Dataset records
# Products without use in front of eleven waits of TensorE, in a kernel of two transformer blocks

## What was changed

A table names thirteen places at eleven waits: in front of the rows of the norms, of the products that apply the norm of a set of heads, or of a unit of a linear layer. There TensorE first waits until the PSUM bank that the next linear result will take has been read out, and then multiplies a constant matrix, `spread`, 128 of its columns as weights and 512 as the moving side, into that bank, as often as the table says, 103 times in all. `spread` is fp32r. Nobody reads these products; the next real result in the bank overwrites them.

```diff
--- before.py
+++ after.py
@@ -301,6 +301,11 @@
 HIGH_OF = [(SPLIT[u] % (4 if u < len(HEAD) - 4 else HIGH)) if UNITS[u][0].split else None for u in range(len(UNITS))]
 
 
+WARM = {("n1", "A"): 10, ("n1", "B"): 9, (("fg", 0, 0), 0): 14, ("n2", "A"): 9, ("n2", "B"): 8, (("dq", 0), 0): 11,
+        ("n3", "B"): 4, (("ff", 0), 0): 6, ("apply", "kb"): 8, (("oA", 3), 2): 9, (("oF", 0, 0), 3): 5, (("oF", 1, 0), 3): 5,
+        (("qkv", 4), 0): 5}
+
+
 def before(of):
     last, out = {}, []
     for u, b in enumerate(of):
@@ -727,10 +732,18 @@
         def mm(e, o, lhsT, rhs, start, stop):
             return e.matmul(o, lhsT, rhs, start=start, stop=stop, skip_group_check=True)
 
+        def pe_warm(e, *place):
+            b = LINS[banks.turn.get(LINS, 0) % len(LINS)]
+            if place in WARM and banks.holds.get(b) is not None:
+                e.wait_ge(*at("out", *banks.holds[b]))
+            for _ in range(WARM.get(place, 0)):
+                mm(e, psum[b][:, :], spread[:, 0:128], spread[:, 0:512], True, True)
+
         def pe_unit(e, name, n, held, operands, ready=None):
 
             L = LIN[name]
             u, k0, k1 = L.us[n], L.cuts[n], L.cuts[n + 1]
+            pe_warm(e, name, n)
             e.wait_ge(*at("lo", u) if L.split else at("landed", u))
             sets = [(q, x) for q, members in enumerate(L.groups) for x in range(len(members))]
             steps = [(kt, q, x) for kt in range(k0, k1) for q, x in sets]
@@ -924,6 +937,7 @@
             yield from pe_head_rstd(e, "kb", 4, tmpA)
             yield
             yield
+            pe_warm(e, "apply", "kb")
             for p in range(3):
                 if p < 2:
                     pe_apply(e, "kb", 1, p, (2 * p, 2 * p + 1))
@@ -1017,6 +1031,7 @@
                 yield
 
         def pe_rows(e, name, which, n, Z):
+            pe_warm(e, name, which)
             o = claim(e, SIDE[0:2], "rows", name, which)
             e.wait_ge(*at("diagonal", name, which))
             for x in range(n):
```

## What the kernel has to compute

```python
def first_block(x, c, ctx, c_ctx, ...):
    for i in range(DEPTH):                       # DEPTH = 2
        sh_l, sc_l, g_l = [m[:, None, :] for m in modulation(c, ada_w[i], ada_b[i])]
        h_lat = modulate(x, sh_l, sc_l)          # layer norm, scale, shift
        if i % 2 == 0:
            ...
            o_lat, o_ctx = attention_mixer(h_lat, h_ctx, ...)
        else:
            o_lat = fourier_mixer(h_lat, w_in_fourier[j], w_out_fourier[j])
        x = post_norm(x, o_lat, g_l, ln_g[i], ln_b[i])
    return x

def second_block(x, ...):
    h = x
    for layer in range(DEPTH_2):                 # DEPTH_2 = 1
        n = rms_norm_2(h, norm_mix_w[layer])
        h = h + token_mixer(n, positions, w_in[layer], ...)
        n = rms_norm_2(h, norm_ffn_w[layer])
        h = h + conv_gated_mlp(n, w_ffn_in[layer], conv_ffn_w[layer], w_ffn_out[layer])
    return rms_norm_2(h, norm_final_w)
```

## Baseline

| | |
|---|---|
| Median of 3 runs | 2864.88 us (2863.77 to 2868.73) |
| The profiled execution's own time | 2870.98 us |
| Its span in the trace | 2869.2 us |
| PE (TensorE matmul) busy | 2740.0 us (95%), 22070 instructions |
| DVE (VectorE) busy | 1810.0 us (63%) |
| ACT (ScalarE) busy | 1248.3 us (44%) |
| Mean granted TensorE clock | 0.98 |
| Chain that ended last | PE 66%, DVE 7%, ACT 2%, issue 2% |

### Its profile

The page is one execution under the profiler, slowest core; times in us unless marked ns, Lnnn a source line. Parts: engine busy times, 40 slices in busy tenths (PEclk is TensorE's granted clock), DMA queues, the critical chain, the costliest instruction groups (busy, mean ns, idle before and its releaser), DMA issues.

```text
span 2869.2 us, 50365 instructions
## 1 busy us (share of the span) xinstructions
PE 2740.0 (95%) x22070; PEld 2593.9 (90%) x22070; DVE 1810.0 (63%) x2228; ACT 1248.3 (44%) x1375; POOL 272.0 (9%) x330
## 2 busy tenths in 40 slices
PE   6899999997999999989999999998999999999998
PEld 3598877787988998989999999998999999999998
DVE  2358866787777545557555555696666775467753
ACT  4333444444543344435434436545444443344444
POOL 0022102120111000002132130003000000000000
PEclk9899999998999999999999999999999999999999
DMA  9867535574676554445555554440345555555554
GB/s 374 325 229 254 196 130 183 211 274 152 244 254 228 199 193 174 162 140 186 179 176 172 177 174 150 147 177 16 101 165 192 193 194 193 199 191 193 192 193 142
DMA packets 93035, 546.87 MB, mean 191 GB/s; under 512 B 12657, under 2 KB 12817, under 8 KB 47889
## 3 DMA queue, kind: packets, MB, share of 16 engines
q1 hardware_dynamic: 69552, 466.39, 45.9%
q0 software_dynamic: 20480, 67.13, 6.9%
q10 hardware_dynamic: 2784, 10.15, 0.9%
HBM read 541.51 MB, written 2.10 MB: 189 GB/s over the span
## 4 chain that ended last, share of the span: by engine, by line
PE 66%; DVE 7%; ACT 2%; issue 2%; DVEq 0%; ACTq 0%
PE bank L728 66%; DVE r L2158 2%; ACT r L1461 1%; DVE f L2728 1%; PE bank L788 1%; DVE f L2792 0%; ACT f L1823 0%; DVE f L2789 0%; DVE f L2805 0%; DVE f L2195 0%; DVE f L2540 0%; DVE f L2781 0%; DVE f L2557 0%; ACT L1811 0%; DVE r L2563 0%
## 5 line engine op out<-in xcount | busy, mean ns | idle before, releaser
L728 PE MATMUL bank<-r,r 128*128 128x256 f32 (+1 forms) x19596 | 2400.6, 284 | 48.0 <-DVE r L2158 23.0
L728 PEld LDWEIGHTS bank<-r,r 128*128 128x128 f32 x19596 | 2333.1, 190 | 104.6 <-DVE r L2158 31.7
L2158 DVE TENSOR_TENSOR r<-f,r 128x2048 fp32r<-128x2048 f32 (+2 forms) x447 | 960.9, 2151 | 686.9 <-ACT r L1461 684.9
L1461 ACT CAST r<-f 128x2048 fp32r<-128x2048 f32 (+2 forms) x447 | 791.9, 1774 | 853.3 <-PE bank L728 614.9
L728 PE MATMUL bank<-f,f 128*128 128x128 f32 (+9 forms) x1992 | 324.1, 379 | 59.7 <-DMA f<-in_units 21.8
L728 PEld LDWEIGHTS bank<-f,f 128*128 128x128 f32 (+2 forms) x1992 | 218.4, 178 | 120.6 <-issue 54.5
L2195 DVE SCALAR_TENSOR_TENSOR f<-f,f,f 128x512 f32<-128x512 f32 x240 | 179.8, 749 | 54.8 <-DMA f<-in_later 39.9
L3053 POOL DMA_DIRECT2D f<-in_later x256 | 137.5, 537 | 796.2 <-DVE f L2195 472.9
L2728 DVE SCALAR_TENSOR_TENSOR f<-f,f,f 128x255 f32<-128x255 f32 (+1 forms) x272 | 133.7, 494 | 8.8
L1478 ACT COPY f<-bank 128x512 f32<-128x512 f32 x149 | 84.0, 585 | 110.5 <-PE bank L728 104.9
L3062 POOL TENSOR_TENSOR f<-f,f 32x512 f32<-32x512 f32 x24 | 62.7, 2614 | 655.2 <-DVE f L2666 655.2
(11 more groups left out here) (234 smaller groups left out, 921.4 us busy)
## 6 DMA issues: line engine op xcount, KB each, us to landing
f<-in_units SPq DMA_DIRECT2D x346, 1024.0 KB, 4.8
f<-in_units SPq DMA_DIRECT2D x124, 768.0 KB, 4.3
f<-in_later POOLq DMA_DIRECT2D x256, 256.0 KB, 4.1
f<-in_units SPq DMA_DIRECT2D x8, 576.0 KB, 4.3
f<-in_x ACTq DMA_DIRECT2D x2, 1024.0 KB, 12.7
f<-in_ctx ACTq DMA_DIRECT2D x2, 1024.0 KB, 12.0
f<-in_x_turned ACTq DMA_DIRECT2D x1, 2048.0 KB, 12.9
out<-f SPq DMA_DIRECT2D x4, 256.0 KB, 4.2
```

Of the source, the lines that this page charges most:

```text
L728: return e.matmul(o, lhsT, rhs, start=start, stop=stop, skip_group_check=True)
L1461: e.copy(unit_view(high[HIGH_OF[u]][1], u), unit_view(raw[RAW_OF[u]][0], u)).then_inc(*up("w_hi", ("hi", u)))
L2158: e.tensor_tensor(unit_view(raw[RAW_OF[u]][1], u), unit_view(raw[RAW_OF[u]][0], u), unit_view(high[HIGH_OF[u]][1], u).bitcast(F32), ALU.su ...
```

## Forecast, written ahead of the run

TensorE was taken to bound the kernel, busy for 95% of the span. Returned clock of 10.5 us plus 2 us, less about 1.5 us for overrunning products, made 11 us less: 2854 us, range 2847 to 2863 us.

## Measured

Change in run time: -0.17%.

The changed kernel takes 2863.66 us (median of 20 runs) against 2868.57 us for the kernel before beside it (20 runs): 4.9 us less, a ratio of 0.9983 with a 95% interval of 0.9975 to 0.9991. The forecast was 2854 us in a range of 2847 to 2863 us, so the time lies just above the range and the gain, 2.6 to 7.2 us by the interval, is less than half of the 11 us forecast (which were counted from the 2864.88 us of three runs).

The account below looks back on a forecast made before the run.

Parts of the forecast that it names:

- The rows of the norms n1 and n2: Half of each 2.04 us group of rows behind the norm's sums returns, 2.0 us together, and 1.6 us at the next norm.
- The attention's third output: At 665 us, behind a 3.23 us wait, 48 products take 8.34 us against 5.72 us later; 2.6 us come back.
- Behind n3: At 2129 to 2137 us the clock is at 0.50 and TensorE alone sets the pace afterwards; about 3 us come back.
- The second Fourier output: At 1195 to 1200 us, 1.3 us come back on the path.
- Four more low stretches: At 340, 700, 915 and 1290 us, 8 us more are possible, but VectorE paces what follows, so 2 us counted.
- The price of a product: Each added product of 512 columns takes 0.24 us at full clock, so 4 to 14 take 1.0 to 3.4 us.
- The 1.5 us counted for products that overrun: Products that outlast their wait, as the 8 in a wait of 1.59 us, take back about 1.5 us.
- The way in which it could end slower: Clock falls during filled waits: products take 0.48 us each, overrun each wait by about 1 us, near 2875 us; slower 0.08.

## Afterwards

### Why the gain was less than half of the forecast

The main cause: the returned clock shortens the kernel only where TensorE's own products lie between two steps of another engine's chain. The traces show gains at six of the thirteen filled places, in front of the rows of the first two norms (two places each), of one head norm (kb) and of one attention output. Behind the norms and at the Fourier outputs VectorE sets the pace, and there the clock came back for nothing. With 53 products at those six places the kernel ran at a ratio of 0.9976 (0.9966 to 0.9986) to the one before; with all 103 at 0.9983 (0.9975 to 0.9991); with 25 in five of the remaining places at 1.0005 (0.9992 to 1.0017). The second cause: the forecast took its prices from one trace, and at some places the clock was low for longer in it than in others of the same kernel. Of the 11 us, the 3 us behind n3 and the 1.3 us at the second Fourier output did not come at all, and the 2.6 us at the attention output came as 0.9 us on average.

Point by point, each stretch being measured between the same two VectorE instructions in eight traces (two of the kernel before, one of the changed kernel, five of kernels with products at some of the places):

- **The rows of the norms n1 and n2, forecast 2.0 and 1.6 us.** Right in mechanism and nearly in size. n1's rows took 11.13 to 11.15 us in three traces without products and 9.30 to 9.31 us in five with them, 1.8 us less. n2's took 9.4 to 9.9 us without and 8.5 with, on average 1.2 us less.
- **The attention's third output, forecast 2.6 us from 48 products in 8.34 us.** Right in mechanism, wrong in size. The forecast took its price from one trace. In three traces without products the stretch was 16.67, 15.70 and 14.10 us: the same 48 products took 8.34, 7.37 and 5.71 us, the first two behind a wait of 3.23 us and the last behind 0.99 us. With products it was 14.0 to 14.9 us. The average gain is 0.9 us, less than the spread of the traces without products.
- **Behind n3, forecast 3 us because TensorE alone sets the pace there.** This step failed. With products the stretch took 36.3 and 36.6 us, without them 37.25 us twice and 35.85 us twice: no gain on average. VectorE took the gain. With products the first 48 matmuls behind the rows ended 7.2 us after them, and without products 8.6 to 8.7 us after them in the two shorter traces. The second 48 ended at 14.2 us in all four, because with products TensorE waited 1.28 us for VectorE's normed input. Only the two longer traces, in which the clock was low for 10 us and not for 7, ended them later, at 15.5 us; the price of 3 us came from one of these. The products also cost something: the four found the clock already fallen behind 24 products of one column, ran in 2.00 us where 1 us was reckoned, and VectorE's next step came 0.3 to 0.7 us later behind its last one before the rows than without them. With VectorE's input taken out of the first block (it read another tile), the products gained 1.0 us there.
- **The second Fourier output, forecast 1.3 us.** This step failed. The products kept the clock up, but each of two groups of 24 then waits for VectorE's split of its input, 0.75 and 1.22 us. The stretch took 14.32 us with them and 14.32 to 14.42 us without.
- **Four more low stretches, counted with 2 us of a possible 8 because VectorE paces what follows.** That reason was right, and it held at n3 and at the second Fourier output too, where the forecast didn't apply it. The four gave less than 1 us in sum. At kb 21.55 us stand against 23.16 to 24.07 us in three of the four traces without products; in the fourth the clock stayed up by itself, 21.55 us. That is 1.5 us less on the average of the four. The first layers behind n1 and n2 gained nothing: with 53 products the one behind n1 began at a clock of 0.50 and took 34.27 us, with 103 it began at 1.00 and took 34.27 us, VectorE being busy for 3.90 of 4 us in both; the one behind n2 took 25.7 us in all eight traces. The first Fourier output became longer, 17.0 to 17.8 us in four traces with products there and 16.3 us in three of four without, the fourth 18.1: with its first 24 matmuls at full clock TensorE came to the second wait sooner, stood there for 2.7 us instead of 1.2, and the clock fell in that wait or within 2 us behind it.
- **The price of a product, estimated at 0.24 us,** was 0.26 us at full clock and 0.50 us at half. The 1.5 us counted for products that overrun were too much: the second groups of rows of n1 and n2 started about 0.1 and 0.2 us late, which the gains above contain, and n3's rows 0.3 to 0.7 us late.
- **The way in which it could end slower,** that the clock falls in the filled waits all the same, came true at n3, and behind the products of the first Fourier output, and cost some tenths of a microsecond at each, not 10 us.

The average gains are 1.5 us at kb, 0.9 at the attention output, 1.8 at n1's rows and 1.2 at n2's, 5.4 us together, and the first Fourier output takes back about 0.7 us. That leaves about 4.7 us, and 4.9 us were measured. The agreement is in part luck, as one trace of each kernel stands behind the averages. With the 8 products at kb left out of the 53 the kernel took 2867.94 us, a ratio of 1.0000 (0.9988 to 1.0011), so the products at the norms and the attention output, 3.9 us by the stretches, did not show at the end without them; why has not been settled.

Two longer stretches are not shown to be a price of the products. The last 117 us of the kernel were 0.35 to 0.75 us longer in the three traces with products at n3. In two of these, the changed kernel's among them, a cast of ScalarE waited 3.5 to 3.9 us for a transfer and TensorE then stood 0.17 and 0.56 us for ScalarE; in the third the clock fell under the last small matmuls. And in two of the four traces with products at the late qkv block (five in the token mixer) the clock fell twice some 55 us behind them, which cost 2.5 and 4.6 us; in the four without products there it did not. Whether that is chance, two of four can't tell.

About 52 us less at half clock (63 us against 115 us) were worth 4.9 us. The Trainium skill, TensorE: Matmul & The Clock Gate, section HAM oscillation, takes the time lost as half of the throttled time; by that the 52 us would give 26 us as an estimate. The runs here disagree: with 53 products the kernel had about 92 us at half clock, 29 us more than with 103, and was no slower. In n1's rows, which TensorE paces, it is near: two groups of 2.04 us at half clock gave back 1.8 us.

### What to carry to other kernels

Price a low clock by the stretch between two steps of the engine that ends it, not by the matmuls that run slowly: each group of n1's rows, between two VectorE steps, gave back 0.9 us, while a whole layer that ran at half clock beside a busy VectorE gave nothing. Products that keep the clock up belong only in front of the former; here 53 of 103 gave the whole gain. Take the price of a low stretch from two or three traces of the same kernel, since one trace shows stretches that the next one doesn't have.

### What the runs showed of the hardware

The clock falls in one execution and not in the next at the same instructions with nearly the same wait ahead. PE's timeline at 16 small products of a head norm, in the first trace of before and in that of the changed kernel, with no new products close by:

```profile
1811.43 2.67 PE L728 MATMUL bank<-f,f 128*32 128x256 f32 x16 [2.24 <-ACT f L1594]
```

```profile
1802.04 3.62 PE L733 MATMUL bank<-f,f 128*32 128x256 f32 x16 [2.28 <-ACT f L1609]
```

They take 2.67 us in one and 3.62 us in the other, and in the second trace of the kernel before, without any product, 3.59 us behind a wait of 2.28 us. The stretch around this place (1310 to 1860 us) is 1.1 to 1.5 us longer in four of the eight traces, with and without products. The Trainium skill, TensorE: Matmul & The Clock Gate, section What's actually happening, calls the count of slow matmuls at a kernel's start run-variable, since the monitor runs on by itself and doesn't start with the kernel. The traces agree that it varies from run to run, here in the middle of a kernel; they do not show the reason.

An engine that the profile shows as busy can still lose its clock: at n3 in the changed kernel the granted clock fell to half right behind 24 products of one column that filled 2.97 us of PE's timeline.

:: WORK TASK ::
Copy, please, exactly the lines that start at the first line of the data and end at the line containing "## What was changed", both kept and no others.

:: RESULT OF THE TASK ::
# Products without use in front of eleven waits of TensorE, in a kernel of two transformer blocks

## What was changed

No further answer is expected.